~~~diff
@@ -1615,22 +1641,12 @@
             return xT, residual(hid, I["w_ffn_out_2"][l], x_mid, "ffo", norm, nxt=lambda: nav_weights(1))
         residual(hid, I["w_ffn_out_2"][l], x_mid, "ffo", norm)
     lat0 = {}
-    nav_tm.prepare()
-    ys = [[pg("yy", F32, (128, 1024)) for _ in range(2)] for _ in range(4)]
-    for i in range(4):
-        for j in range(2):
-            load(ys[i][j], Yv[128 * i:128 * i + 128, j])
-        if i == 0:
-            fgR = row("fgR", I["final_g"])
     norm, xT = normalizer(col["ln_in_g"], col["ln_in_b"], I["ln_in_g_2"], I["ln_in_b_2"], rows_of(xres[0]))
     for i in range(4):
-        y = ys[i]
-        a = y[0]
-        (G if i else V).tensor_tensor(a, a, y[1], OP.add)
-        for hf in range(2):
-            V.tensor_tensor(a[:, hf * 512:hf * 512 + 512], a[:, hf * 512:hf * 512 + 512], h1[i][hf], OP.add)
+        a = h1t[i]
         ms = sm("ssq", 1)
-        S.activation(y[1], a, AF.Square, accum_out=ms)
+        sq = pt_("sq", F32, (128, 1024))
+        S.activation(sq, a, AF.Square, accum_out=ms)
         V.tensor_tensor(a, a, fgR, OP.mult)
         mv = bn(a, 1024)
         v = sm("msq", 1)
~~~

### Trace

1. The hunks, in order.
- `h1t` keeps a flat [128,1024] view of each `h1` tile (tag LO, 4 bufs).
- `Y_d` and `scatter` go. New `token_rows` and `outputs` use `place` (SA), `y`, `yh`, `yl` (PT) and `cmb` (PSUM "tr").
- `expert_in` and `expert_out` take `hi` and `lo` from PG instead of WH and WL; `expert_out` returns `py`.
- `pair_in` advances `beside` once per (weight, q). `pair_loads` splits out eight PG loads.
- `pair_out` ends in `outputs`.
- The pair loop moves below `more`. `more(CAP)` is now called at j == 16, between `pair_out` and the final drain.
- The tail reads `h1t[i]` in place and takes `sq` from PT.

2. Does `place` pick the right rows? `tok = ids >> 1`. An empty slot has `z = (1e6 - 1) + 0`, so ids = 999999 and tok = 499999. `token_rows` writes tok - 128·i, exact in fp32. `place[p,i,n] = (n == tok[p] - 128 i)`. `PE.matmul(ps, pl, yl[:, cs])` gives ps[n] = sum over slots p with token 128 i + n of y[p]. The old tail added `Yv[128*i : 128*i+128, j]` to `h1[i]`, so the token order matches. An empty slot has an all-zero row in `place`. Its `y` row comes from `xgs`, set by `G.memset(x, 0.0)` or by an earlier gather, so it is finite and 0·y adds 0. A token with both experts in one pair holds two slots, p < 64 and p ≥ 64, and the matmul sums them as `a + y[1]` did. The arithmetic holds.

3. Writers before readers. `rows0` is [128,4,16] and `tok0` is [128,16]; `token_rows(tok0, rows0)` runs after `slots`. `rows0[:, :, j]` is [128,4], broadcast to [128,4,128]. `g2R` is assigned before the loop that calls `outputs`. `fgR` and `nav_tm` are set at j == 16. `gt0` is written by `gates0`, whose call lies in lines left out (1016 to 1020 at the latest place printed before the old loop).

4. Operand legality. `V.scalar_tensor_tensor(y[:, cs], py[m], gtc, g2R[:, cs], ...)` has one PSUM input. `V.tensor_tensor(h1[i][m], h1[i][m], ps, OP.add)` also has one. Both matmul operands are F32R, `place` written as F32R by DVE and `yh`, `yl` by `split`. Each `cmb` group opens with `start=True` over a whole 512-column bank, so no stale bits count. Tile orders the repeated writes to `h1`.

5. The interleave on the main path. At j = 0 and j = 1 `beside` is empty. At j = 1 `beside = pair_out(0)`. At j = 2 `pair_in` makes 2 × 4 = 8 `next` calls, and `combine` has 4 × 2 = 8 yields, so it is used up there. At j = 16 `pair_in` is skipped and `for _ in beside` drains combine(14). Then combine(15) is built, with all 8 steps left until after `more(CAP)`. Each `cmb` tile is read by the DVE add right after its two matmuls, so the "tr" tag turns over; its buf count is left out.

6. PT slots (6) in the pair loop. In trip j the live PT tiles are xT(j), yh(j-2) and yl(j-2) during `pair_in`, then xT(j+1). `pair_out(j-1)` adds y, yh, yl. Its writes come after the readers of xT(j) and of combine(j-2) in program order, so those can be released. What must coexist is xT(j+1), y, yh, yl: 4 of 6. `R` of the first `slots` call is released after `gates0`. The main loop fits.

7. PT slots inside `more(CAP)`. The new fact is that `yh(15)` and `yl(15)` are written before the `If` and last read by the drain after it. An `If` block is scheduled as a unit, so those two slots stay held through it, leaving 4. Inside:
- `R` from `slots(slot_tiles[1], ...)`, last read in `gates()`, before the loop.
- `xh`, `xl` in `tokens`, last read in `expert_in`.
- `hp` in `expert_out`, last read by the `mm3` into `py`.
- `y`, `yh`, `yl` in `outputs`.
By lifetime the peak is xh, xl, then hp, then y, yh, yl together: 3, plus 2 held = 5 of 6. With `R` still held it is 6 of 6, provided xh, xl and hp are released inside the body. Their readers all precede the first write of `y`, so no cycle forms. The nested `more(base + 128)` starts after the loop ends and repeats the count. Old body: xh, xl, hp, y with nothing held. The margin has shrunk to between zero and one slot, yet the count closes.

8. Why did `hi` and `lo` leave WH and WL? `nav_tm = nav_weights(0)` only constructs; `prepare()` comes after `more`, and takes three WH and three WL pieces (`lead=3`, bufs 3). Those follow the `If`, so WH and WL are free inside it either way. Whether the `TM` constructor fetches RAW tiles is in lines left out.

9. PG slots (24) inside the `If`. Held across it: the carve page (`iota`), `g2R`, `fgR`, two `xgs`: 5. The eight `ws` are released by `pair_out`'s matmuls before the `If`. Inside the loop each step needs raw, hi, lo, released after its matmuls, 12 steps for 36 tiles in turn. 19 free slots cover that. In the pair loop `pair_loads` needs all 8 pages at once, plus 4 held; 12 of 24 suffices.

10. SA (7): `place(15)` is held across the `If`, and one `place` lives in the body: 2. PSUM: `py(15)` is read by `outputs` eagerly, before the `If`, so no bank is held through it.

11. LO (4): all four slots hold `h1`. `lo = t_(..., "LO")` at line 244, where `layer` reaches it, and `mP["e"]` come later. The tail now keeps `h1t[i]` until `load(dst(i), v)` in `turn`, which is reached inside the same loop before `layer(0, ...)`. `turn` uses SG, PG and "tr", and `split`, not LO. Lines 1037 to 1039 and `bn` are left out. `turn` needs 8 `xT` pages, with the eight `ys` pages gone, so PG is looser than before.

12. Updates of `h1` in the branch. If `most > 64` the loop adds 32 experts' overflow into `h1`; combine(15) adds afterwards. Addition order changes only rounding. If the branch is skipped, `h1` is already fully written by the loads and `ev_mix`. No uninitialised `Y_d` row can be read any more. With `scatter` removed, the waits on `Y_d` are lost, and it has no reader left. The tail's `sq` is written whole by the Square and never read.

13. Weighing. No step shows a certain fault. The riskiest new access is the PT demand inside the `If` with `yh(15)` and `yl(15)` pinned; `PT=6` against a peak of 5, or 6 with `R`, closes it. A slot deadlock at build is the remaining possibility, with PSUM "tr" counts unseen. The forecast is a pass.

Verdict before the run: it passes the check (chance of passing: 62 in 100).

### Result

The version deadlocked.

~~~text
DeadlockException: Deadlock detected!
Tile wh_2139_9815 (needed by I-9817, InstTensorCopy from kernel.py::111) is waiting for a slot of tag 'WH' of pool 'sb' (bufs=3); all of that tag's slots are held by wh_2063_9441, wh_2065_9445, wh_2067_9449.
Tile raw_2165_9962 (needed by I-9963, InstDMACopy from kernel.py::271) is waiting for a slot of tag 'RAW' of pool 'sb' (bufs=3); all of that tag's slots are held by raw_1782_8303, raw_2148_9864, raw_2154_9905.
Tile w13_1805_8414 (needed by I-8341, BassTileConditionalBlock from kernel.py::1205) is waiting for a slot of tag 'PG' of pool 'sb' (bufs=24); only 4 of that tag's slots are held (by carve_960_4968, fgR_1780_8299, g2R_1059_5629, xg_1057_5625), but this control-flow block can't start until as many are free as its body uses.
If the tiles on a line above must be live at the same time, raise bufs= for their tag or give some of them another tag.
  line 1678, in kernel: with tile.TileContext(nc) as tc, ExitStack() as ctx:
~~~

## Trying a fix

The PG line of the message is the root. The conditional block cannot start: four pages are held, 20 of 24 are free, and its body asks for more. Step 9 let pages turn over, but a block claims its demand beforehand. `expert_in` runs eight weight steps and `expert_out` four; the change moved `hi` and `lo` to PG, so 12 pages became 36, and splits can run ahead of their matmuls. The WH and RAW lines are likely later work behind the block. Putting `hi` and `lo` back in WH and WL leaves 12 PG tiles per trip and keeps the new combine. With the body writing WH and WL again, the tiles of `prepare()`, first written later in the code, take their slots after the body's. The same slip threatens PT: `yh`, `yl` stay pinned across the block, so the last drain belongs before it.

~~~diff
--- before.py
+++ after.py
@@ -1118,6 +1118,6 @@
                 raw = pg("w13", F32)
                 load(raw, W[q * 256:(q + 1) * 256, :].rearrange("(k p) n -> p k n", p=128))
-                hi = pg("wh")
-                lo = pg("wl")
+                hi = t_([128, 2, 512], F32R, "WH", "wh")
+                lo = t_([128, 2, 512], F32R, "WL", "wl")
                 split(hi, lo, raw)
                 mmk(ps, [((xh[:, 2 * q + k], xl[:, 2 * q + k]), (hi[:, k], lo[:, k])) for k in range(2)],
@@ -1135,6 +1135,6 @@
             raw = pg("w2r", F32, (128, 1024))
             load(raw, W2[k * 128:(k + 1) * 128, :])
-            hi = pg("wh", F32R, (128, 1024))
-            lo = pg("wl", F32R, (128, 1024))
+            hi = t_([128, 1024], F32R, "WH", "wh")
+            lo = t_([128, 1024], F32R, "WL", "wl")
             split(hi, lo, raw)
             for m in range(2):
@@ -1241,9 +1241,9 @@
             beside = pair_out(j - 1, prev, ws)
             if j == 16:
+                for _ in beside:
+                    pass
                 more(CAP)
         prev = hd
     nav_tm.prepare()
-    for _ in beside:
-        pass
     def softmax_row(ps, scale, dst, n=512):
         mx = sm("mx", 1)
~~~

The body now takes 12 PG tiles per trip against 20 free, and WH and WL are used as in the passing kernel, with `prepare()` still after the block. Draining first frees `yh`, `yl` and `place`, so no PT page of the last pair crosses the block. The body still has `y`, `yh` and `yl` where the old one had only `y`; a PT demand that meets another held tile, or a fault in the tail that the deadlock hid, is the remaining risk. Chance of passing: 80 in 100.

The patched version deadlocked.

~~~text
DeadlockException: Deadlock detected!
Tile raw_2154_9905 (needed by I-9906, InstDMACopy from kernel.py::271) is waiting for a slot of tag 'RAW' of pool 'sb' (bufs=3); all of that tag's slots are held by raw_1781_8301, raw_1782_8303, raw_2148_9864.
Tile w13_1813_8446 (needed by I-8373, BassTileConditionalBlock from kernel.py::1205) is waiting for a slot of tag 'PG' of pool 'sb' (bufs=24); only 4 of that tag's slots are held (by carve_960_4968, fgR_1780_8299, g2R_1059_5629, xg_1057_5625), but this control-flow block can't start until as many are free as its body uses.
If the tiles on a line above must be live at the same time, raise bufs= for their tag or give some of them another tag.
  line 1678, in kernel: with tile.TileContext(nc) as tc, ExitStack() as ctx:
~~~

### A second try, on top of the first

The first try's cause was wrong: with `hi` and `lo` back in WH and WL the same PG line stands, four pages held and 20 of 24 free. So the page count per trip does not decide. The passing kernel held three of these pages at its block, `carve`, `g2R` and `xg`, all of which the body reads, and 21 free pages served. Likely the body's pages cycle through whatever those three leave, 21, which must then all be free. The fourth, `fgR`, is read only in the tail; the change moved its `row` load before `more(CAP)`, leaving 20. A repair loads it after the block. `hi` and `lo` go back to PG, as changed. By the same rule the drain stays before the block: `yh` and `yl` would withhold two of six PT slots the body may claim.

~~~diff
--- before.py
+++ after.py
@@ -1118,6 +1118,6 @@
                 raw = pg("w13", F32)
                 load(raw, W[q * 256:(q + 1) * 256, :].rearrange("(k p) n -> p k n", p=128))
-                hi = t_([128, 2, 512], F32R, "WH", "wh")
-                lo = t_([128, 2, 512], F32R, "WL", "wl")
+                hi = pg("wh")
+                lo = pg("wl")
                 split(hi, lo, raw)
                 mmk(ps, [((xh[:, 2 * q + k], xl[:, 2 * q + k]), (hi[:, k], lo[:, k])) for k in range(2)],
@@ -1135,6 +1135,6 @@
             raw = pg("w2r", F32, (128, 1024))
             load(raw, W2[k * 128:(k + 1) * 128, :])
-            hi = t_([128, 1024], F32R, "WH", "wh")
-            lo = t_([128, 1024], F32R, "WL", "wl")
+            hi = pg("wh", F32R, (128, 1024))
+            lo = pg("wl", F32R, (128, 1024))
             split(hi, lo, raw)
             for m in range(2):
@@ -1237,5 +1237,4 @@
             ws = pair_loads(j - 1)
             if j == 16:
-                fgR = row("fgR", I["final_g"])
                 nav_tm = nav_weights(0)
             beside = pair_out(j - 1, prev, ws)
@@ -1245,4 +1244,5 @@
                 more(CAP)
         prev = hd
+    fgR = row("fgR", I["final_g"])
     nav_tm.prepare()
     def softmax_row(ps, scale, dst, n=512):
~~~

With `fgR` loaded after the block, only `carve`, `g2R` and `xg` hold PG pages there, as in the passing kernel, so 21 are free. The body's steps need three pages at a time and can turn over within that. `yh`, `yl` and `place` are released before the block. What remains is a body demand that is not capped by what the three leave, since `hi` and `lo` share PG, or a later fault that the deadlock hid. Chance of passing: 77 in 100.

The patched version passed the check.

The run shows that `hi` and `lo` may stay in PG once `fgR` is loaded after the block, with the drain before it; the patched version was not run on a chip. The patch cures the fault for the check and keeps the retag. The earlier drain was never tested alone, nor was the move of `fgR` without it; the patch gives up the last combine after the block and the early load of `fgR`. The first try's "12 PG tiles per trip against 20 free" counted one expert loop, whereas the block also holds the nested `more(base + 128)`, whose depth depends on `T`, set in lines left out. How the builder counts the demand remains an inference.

What is being asked: From the listing above, copy all lines holding the word "experts".

Response below:
2. Does `place` pick the right rows? `tok = ids >> 1`. An empty slot has `z = (1e6 - 1) + 0`, so ids = 999999 and tok = 499999. `token_rows` writes tok - 128·i, exact in fp32. `place[p,i,n] = (n == tok[p] - 128 i)`. `PE.matmul(ps, pl, yl[:, cs])` gives ps[n] = sum over slots p with token 128 i + n of y[p]. The old tail added `Yv[128*i : 128*i+128, j]` to `h1[i]`, so the token order matches. An empty slot has an all-zero row in `place`. Its `y` row comes from `xgs`, set by `G.memset(x, 0.0)` or by an earlier gather, so it is finite and 0·y adds 0. A token with both experts in one pair holds two slots, p < 64 and p ≥ 64, and the matmul sums them as `a + y[1]` did. The arithmetic holds.
12. Updates of `h1` in the branch. If `most > 64` the loop adds 32 experts' overflow into `h1`; combine(15) adds afterwards. Addition order changes only rounding. If the branch is skipped, `h1` is already fully written by the loads and `ev_mix`. No uninitialised `Y_d` row can be read any more. With `scatter` removed, the waits on `Y_d` are lost, and it has no reader left. The tail's `sq` is written whole by the Square and never read.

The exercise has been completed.